RECORDS FOR PROCESSING:
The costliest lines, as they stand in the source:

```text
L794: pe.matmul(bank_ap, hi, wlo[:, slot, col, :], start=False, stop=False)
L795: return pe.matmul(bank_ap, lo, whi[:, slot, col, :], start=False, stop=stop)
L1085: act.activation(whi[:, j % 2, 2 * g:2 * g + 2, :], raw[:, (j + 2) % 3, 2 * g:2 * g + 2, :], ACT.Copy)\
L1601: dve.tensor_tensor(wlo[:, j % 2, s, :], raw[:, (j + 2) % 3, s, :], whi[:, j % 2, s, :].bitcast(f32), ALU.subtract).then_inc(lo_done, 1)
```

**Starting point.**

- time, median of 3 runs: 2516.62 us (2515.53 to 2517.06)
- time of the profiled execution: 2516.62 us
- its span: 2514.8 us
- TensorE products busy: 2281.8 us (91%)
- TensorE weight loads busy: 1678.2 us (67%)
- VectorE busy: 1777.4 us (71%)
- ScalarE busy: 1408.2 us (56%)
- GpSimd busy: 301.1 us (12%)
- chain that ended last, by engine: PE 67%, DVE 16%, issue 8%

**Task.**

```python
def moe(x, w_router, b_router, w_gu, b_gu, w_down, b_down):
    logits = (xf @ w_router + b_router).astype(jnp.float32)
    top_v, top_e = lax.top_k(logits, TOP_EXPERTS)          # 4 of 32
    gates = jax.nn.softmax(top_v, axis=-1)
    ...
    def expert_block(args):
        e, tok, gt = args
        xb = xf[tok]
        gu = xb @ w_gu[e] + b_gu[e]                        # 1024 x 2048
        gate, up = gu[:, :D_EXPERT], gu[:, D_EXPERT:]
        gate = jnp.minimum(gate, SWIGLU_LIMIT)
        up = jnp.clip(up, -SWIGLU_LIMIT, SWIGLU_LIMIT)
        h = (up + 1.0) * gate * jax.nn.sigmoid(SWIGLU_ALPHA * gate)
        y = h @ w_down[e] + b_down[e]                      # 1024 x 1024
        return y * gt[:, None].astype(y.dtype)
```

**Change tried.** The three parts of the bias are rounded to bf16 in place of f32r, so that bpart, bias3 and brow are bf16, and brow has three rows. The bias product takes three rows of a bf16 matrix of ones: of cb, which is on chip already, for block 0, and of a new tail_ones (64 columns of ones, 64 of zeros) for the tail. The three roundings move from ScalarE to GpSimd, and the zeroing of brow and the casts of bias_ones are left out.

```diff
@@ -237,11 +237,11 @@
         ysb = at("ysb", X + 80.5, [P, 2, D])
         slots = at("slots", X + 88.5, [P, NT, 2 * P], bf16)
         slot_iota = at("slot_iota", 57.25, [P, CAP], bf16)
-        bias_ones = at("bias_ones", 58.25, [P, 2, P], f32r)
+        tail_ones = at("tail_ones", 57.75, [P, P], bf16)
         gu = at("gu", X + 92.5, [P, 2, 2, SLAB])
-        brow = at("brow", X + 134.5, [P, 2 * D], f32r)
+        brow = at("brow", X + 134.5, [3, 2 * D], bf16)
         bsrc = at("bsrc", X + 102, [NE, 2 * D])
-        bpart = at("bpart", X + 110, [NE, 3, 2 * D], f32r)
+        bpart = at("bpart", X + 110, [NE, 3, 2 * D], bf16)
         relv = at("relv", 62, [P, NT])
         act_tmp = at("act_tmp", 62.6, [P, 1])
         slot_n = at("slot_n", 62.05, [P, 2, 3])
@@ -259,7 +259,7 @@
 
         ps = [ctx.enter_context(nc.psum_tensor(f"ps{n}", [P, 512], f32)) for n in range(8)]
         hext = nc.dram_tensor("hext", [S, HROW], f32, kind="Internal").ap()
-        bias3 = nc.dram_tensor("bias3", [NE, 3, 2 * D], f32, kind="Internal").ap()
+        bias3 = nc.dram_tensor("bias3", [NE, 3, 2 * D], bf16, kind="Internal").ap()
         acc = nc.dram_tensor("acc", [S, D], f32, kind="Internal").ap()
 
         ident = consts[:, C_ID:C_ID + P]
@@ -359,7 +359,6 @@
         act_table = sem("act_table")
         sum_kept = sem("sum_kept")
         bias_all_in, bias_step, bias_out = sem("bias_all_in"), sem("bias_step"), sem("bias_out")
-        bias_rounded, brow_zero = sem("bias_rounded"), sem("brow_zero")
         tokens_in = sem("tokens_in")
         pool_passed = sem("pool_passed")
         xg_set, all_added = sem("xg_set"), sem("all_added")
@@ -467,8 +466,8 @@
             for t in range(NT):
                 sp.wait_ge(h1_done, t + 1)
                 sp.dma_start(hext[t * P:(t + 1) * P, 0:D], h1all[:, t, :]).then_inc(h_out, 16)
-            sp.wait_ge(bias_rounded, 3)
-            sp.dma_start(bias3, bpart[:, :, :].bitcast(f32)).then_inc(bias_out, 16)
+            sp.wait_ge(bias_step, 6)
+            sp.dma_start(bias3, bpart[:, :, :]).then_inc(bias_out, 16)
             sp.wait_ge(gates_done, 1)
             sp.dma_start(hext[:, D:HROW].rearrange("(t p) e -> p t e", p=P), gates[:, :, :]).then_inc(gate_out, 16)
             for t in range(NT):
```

WORK INSTRUCTION: Please reproduce the listing exactly, keeping every line as it is.

OUTPUT FOR THIS EXERCISE:
The costliest lines, as they stand in the source:

```text
L794: pe.matmul(bank_ap, hi, wlo[:, slot, col, :], start=False, stop=False)
L795: return pe.matmul(bank_ap, lo, whi[:, slot, col, :], start=False, stop=stop)
L1085: act.activation(whi[:, j % 2, 2 * g:2 * g + 2, :], raw[:, (j + 2) % 3, 2 * g:2 * g + 2, :], ACT.Copy)\
L1601: dve.tensor_tensor(wlo[:, j % 2, s, :], raw[:, (j + 2) % 3, s, :], whi[:, j % 2, s, :].bitcast(f32), ALU.subtract).then_inc(lo_done, 1)
```

**Starting point.**

- time, median of 3 runs: 2516.62 us (2515.53 to 2517.06)
- time of the profiled execution: 2516.62 us
- its span: 2514.8 us
- TensorE products busy: 2281.8 us (91%)
- TensorE weight loads busy: 1678.2 us (67%)
- VectorE busy: 1777.4 us (71%)
- ScalarE busy: 1408.2 us (56%)
- GpSimd busy: 301.1 us (12%)
- chain that ended last, by engine: PE 67%, DVE 16%, issue 8%

**Task.**

```python
def moe(x, w_router, b_router, w_gu, b_gu, w_down, b_down):
    logits = (xf @ w_router + b_router).astype(jnp.float32)
    top_v, top_e = lax.top_k(logits, TOP_EXPERTS)          # 4 of 32
    gates = jax.nn.softmax(top_v, axis=-1)
    ...
    def expert_block(args):
        e, tok, gt = args
        xb = xf[tok]
        gu = xb @ w_gu[e] + b_gu[e]                        # 1024 x 2048
        gate, up = gu[:, :D_EXPERT], gu[:, D_EXPERT:]
        gate = jnp.minimum(gate, SWIGLU_LIMIT)
        up = jnp.clip(up, -SWIGLU_LIMIT, SWIGLU_LIMIT)
        h = (up + 1.0) * gate * jax.nn.sigmoid(SWIGLU_ALPHA * gate)
        y = h @ w_down[e] + b_down[e]                      # 1024 x 1024
        return y * gt[:, None].astype(y.dtype)
```

**Change tried.** The three parts of the bias are rounded to bf16 in place of f32r, so that bpart, bias3 and brow are bf16, and brow has three rows. The bias product takes three rows of a bf16 matrix of ones: of cb, which is on chip already, for block 0, and of a new tail_ones (64 columns of ones, 64 of zeros) for the tail. The three roundings move from ScalarE to GpSimd, and the zeroing of brow and the casts of bias_ones are left out.

```diff
@@ -237,11 +237,11 @@
         ysb = at("ysb", X + 80.5, [P, 2, D])
         slots = at("slots", X + 88.5, [P, NT, 2 * P], bf16)
         slot_iota = at("slot_iota", 57.25, [P, CAP], bf16)
-        bias_ones = at("bias_ones", 58.25, [P, 2, P], f32r)
+        tail_ones = at("tail_ones", 57.75, [P, P], bf16)
         gu = at("gu", X + 92.5, [P, 2, 2, SLAB])
-        brow = at("brow", X + 134.5, [P, 2 * D], f32r)
+        brow = at("brow", X + 134.5, [3, 2 * D], bf16)
         bsrc = at("bsrc", X + 102, [NE, 2 * D])
-        bpart = at("bpart", X + 110, [NE, 3, 2 * D], f32r)
+        bpart = at("bpart", X + 110, [NE, 3, 2 * D], bf16)
         relv = at("relv", 62, [P, NT])
         act_tmp = at("act_tmp", 62.6, [P, 1])
         slot_n = at("slot_n", 62.05, [P, 2, 3])
@@ -259,7 +259,7 @@
 
         ps = [ctx.enter_context(nc.psum_tensor(f"ps{n}", [P, 512], f32)) for n in range(8)]
         hext = nc.dram_tensor("hext", [S, HROW], f32, kind="Internal").ap()
-        bias3 = nc.dram_tensor("bias3", [NE, 3, 2 * D], f32, kind="Internal").ap()
+        bias3 = nc.dram_tensor("bias3", [NE, 3, 2 * D], bf16, kind="Internal").ap()
         acc = nc.dram_tensor("acc", [S, D], f32, kind="Internal").ap()
 
         ident = consts[:, C_ID:C_ID + P]
@@ -359,7 +359,6 @@
         act_table = sem("act_table")
         sum_kept = sem("sum_kept")
         bias_all_in, bias_step, bias_out = sem("bias_all_in"), sem("bias_step"), sem("bias_out")
-        bias_rounded, brow_zero = sem("bias_rounded"), sem("brow_zero")
         tokens_in = sem("tokens_in")
         pool_passed = sem("pool_passed")
         xg_set, all_added = sem("xg_set"), sem("all_added")
@@ -467,8 +466,8 @@
             for t in range(NT):
                 sp.wait_ge(h1_done, t + 1)
                 sp.dma_start(hext[t * P:(t + 1) * P, 0:D], h1all[:, t, :]).then_inc(h_out, 16)
-            sp.wait_ge(bias_rounded, 3)
-            sp.dma_start(bias3, bpart[:, :, :].bitcast(f32)).then_inc(bias_out, 16)
+            sp.wait_ge(bias_step, 6)
+            sp.dma_start(bias3, bpart[:, :, :]).then_inc(bias_out, 16)
             sp.wait_ge(gates_done, 1)
             sp.dma_start(hext[:, D:HROW].rearrange("(t p) e -> p t e", p=P), gates[:, :, :]).then_inc(gate_out, 16)
             for t in range(NT):
```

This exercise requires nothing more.